Using the listing below, retype exactly the lines starting at the one with "b = X_LOADS[i]" and ending at the one with "nc.sync.wait_ge(sem_y[-2], 16)", and include both.
· · · · · · ·
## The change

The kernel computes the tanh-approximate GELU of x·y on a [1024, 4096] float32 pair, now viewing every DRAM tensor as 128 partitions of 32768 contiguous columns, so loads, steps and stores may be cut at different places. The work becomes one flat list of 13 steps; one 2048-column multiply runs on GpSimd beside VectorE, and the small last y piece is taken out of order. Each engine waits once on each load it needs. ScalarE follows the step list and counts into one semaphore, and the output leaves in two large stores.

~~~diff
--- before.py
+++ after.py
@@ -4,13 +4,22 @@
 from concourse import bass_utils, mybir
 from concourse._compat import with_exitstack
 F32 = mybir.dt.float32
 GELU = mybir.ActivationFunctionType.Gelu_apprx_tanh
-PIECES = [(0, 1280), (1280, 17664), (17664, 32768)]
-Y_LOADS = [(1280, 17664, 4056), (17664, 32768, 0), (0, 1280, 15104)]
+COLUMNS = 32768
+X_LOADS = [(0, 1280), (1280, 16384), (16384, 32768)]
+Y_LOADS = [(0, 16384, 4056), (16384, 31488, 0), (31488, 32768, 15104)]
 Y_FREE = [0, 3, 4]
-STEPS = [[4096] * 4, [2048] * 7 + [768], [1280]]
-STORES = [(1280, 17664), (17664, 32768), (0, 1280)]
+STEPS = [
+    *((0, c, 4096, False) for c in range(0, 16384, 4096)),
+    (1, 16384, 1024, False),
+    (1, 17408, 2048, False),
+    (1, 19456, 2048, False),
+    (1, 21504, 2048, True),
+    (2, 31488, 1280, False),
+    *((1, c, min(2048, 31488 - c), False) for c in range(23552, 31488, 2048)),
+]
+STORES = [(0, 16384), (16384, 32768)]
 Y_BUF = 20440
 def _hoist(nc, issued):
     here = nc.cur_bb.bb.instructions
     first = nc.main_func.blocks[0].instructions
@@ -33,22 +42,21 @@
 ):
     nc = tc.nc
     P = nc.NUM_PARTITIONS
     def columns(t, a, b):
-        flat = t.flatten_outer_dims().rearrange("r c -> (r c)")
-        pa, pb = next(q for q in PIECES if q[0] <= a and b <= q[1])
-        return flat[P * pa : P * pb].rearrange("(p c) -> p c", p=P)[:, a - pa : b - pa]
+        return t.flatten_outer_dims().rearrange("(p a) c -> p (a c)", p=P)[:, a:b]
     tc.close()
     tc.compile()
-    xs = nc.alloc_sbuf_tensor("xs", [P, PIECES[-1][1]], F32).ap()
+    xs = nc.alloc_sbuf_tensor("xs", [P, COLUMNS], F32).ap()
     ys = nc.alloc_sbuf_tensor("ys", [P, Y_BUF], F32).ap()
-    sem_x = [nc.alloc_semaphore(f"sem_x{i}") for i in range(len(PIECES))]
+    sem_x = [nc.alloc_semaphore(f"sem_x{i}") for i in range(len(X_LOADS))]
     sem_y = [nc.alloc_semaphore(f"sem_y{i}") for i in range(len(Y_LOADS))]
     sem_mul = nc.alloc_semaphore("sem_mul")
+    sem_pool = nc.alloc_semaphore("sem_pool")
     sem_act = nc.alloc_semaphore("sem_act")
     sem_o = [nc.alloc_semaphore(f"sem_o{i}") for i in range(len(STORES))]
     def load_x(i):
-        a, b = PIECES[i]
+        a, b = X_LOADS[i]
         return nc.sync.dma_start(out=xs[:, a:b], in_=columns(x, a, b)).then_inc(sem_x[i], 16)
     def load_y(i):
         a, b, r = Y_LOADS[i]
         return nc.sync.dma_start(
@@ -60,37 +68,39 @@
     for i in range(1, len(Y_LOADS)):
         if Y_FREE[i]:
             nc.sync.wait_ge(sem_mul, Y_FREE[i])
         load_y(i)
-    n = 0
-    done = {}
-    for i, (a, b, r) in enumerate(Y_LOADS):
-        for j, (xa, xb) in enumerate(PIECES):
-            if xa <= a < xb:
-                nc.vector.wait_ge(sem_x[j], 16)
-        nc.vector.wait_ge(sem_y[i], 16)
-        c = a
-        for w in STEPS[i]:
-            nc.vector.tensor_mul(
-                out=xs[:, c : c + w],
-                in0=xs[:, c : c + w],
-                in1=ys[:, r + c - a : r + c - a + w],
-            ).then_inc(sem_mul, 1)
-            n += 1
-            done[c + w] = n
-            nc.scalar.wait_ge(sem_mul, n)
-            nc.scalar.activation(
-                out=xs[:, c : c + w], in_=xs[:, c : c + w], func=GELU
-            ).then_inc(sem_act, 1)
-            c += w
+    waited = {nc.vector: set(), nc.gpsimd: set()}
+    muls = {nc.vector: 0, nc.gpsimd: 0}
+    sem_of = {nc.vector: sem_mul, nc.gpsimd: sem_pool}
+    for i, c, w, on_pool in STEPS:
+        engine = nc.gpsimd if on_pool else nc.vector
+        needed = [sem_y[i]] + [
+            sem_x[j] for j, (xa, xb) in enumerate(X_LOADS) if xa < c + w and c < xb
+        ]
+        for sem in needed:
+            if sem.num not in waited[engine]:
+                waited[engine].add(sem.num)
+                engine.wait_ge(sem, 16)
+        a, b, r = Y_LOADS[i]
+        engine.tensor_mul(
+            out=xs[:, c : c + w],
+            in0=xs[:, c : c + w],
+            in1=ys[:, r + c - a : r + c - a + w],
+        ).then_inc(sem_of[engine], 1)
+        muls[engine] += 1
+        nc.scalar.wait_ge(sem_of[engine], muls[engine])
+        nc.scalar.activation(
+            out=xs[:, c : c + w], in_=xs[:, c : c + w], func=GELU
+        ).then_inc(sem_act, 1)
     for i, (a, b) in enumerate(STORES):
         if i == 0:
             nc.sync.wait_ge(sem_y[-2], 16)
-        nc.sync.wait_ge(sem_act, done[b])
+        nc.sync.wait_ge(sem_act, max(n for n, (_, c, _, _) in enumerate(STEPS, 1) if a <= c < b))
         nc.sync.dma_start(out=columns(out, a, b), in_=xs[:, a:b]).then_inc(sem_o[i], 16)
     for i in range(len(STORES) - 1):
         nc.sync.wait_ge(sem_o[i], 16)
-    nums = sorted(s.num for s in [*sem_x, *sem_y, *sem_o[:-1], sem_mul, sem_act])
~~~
· · · · · · ·
Exercise answer
+        a, b = X_LOADS[i]
         return nc.sync.dma_start(out=xs[:, a:b], in_=columns(x, a, b)).then_inc(sem_x[i], 16)
     def load_y(i):
         a, b, r = Y_LOADS[i]
         return nc.sync.dma_start(
@@ -60,37 +68,39 @@
     for i in range(1, len(Y_LOADS)):
         if Y_FREE[i]:
             nc.sync.wait_ge(sem_mul, Y_FREE[i])
         load_y(i)
-    n = 0
-    done = {}
-    for i, (a, b, r) in enumerate(Y_LOADS):
-        for j, (xa, xb) in enumerate(PIECES):
-            if xa <= a < xb:
-                nc.vector.wait_ge(sem_x[j], 16)
-        nc.vector.wait_ge(sem_y[i], 16)
-        c = a
-        for w in STEPS[i]:
-            nc.vector.tensor_mul(
-                out=xs[:, c : c + w],
-                in0=xs[:, c : c + w],
-                in1=ys[:, r + c - a : r + c - a + w],
-            ).then_inc(sem_mul, 1)
-            n += 1
-            done[c + w] = n
-            nc.scalar.wait_ge(sem_mul, n)
-            nc.scalar.activation(
-                out=xs[:, c : c + w], in_=xs[:, c : c + w], func=GELU
-            ).then_inc(sem_act, 1)
-            c += w
+    waited = {nc.vector: set(), nc.gpsimd: set()}
+    muls = {nc.vector: 0, nc.gpsimd: 0}
+    sem_of = {nc.vector: sem_mul, nc.gpsimd: sem_pool}
+    for i, c, w, on_pool in STEPS:
+        engine = nc.gpsimd if on_pool else nc.vector
+        needed = [sem_y[i]] + [
+            sem_x[j] for j, (xa, xb) in enumerate(X_LOADS) if xa < c + w and c < xb
+        ]
+        for sem in needed:
+            if sem.num not in waited[engine]:
+                waited[engine].add(sem.num)
+                engine.wait_ge(sem, 16)
+        a, b, r = Y_LOADS[i]
+        engine.tensor_mul(
+            out=xs[:, c : c + w],
+            in0=xs[:, c : c + w],
+            in1=ys[:, r + c - a : r + c - a + w],
+        ).then_inc(sem_of[engine], 1)
+        muls[engine] += 1
+        nc.scalar.wait_ge(sem_of[engine], muls[engine])
+        nc.scalar.activation(
+            out=xs[:, c : c + w], in_=xs[:, c : c + w], func=GELU
+        ).then_inc(sem_act, 1)
     for i, (a, b) in enumerate(STORES):
         if i == 0:
             nc.sync.wait_ge(sem_y[-2], 16)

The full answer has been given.